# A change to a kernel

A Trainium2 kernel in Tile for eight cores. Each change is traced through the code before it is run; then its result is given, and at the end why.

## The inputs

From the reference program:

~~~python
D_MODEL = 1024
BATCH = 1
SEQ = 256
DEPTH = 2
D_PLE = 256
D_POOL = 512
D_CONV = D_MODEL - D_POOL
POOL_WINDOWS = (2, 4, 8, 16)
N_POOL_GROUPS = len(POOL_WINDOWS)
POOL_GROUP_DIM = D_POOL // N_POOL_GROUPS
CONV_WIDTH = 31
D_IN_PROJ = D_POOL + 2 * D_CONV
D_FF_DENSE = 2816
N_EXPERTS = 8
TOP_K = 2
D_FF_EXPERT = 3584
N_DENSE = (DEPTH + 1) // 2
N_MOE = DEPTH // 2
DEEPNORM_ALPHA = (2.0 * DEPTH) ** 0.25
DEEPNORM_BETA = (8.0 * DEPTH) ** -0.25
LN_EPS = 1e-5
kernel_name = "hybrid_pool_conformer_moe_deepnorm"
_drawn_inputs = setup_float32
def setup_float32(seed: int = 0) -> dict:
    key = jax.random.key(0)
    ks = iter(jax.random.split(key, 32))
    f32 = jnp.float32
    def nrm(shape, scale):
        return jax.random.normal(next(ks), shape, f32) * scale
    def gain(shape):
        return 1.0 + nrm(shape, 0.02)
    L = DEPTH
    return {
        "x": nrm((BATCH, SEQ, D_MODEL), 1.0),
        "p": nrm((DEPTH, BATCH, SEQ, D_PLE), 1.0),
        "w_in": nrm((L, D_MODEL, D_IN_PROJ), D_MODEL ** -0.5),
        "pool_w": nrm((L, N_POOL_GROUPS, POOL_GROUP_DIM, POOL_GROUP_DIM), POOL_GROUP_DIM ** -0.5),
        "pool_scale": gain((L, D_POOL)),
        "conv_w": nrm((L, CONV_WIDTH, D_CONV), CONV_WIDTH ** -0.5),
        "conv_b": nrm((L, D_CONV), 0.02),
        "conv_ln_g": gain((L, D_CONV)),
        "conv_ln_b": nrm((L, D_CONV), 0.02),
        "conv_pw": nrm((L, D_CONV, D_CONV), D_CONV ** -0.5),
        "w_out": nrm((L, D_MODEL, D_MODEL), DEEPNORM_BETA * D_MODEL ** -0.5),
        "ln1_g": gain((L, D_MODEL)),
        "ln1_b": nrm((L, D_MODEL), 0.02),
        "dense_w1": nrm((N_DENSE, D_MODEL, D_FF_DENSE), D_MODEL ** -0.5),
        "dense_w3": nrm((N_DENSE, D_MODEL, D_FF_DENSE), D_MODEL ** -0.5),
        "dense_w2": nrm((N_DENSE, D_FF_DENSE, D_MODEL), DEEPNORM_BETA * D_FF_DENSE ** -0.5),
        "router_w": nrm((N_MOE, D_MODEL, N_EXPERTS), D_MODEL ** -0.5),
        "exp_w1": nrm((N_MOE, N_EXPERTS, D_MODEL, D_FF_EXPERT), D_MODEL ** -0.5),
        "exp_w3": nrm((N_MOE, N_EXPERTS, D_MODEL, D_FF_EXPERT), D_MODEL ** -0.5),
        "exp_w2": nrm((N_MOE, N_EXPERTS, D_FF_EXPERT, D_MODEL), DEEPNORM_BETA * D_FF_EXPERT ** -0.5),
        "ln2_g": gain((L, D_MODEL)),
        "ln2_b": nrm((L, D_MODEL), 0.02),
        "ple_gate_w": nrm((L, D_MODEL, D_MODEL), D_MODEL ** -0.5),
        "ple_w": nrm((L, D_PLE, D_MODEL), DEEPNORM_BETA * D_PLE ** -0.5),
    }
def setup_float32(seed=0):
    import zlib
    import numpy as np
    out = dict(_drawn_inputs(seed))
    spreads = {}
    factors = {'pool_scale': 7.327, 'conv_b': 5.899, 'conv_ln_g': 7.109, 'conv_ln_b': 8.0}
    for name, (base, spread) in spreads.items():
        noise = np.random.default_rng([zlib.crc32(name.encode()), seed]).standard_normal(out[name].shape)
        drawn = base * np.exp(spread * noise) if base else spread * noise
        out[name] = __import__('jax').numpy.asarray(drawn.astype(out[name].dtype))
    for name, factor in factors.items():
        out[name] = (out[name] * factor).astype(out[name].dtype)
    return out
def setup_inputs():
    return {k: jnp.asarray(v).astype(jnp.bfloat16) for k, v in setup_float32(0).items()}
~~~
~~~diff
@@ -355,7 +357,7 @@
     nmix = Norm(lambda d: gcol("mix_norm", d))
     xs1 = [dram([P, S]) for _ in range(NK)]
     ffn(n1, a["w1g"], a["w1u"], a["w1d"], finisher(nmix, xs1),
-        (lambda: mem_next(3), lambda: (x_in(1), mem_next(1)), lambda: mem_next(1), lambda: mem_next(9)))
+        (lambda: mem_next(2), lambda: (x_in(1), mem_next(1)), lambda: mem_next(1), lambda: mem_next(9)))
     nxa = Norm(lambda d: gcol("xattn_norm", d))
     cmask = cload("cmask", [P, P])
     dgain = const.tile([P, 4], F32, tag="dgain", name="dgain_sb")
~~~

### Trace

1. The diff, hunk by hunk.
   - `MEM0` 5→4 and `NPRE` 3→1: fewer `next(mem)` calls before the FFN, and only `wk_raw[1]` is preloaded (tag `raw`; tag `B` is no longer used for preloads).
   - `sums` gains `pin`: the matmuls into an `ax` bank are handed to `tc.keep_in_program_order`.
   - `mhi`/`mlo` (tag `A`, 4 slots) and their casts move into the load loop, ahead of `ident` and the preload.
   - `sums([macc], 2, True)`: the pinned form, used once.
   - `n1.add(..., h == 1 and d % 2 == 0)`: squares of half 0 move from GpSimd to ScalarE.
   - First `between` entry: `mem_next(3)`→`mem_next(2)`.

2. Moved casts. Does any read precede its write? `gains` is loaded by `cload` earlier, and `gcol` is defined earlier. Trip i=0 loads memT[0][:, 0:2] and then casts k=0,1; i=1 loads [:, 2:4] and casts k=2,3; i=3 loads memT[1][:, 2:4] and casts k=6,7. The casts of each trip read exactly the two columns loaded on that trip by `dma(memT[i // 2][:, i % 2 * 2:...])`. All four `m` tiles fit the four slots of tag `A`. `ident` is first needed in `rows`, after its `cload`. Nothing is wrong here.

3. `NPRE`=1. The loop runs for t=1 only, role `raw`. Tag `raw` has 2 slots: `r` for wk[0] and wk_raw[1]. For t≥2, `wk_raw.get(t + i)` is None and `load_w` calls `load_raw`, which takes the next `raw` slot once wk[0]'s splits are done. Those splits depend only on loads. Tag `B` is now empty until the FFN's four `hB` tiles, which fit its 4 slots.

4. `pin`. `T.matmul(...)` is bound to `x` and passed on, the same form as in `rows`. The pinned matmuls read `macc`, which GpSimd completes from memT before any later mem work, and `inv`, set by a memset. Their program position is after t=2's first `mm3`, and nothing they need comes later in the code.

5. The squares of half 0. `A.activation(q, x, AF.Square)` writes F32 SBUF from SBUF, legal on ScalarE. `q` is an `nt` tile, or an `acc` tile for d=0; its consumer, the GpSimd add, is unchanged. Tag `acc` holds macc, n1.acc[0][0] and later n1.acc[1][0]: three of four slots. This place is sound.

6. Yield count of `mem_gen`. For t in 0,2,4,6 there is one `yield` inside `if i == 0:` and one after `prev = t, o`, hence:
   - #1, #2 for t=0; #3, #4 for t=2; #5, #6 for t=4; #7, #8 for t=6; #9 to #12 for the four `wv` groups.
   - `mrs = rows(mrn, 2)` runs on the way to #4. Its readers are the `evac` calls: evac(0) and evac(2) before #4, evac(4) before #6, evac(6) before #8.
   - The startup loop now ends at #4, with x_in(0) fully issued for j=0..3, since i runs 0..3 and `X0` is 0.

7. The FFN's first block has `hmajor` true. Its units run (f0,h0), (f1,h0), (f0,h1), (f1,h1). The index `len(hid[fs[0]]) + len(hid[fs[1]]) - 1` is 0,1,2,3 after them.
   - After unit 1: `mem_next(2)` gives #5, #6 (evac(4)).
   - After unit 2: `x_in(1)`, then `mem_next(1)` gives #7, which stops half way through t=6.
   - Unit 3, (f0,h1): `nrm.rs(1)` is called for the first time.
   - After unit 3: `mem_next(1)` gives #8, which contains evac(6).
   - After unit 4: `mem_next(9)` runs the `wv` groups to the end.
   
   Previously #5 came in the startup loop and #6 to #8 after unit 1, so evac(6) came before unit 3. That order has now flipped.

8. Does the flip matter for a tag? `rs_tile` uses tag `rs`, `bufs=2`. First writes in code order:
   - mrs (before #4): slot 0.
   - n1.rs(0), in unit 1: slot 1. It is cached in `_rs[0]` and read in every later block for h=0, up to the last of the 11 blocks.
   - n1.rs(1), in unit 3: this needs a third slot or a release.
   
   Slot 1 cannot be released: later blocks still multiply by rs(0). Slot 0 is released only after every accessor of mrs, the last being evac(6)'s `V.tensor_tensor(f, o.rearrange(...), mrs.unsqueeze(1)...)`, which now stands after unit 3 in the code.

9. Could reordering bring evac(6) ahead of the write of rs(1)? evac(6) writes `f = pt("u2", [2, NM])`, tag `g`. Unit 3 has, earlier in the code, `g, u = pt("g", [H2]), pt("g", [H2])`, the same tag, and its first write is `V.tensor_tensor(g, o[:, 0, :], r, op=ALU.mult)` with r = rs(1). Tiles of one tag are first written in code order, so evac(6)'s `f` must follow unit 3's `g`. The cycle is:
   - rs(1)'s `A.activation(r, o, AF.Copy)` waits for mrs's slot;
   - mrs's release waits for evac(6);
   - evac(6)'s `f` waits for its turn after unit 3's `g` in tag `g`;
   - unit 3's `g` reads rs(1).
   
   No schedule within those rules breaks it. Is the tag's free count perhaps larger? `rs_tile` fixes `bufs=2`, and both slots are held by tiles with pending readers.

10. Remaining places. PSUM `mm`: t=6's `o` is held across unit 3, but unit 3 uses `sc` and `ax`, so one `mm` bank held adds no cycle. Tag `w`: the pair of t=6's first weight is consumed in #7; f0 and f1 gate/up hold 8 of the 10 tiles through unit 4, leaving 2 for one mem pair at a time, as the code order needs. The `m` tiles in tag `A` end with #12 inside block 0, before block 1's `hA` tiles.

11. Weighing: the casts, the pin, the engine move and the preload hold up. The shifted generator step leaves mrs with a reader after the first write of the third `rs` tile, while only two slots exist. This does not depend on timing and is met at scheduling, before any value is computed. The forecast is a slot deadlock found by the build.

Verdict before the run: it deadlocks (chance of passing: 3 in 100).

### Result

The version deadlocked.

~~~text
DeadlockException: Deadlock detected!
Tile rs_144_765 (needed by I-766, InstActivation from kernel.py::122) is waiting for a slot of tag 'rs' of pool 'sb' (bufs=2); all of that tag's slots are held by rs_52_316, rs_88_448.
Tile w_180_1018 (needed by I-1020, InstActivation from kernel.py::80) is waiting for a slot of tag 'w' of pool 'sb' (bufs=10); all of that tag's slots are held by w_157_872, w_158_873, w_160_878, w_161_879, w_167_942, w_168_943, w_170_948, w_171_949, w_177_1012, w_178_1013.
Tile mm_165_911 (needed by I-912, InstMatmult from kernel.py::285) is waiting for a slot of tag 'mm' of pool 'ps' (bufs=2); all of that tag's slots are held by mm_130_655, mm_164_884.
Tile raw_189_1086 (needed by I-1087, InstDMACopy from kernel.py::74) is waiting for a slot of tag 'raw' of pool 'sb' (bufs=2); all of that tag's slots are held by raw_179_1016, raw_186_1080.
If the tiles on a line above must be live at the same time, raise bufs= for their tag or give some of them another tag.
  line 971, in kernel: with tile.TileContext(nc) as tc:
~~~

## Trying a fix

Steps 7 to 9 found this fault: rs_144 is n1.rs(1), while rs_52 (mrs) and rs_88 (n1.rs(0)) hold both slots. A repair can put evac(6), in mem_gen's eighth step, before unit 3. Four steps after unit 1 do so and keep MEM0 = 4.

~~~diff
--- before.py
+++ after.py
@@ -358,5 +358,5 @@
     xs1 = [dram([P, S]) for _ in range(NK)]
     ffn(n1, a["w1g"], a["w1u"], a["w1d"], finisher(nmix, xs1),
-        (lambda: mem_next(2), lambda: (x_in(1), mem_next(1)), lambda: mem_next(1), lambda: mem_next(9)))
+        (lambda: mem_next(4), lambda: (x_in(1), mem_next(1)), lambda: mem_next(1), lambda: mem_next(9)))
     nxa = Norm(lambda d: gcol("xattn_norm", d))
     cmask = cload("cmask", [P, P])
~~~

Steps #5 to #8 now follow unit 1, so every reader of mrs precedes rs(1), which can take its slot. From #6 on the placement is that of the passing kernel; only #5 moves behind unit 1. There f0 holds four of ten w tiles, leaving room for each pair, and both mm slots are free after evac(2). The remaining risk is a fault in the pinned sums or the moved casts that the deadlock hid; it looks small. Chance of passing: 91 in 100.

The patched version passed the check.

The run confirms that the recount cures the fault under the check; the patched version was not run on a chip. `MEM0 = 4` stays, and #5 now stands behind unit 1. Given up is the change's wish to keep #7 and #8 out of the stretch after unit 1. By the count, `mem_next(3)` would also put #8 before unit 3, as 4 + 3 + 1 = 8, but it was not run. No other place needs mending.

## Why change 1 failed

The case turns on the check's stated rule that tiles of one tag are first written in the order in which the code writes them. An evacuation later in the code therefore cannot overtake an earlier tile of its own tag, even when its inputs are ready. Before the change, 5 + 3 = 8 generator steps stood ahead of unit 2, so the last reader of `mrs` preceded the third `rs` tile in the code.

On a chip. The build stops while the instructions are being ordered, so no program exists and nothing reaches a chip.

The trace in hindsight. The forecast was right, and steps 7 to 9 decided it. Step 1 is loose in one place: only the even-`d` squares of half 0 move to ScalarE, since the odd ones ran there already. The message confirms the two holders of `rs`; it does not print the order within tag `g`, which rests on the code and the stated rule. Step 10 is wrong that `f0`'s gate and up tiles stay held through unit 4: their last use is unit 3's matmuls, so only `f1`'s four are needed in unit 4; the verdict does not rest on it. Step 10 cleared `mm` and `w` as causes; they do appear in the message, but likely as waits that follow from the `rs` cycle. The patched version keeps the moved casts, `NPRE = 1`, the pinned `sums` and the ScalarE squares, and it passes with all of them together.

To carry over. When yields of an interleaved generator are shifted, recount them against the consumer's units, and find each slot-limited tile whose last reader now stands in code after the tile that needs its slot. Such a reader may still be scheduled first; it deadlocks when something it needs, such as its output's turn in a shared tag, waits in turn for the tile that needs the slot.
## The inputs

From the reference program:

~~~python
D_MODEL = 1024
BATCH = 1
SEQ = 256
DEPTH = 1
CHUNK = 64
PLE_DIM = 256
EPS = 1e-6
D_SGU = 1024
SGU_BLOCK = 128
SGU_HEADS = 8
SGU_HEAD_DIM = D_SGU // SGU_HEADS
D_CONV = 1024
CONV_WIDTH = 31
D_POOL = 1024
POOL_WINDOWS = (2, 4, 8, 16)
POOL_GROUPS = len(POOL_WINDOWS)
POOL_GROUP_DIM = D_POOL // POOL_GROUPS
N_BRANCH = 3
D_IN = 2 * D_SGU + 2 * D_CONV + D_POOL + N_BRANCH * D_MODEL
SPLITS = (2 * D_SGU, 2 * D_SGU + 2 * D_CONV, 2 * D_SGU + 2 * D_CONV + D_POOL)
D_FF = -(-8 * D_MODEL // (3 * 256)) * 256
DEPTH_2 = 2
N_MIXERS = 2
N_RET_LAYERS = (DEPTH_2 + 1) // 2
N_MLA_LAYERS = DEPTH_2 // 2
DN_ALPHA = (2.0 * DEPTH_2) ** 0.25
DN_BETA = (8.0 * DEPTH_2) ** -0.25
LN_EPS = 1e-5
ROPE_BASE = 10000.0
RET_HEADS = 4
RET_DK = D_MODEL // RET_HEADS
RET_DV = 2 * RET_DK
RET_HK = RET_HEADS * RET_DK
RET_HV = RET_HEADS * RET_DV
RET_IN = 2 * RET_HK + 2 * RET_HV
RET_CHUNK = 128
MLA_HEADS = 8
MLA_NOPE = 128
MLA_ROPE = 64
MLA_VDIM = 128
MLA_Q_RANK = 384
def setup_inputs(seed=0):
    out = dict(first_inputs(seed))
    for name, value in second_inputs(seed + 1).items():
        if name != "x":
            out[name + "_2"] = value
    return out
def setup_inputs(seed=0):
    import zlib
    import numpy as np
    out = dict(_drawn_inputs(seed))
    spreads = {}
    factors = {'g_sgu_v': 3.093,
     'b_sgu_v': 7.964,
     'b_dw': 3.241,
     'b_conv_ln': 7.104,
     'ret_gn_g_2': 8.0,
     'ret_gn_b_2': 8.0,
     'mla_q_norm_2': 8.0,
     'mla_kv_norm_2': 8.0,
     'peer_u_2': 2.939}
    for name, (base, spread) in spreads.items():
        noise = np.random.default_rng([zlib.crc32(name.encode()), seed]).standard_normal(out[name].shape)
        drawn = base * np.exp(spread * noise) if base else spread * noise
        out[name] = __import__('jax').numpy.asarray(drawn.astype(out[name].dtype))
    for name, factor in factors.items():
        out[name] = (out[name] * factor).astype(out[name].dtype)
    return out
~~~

* Exercise goal:
Each line above from the one with "6. Yield count" up to and including the one with "Slot 1 cannot" must be set down exactly, and no line outside that span may appear.

* Problem solution:
6. Yield count of `mem_gen`. For t in 0,2,4,6 there is one `yield` inside `if i == 0:` and one after `prev = t, o`, hence:
   - #1, #2 for t=0; #3, #4 for t=2; #5, #6 for t=4; #7, #8 for t=6; #9 to #12 for the four `wv` groups.
   - `mrs = rows(mrn, 2)` runs on the way to #4. Its readers are the `evac` calls: evac(0) and evac(2) before #4, evac(4) before #6, evac(6) before #8.
   - The startup loop now ends at #4, with x_in(0) fully issued for j=0..3, since i runs 0..3 and `X0` is 0.

7. The FFN's first block has `hmajor` true. Its units run (f0,h0), (f1,h0), (f0,h1), (f1,h1). The index `len(hid[fs[0]]) + len(hid[fs[1]]) - 1` is 0,1,2,3 after them.
   - After unit 1: `mem_next(2)` gives #5, #6 (evac(4)).
   - After unit 2: `x_in(1)`, then `mem_next(1)` gives #7, which stops half way through t=6.
   - Unit 3, (f0,h1): `nrm.rs(1)` is called for the first time.
   - After unit 3: `mem_next(1)` gives #8, which contains evac(6).
   - After unit 4: `mem_next(9)` runs the `wv` groups to the end.
   
   Previously #5 came in the startup loop and #6 to #8 after unit 1, so evac(6) came before unit 3. That order has now flipped.

8. Does the flip matter for a tag? `rs_tile` uses tag `rs`, `bufs=2`. First writes in code order:
   - mrs (before #4): slot 0.
   - n1.rs(0), in unit 1: slot 1. It is cached in `_rs[0]` and read in every later block for h=0, up to the last of the 11 blocks.
   - n1.rs(1), in unit 3: this needs a third slot or a release.
   
   Slot 1 cannot be released: later blocks still multiply by rs(0). Slot 0 is released only after every accessor of mrs, the last being evac(6)'s `V.tensor_tensor(f, o.rearrange(...), mrs.unsqueeze(1)...)`, which now stands after unit 3 in the code.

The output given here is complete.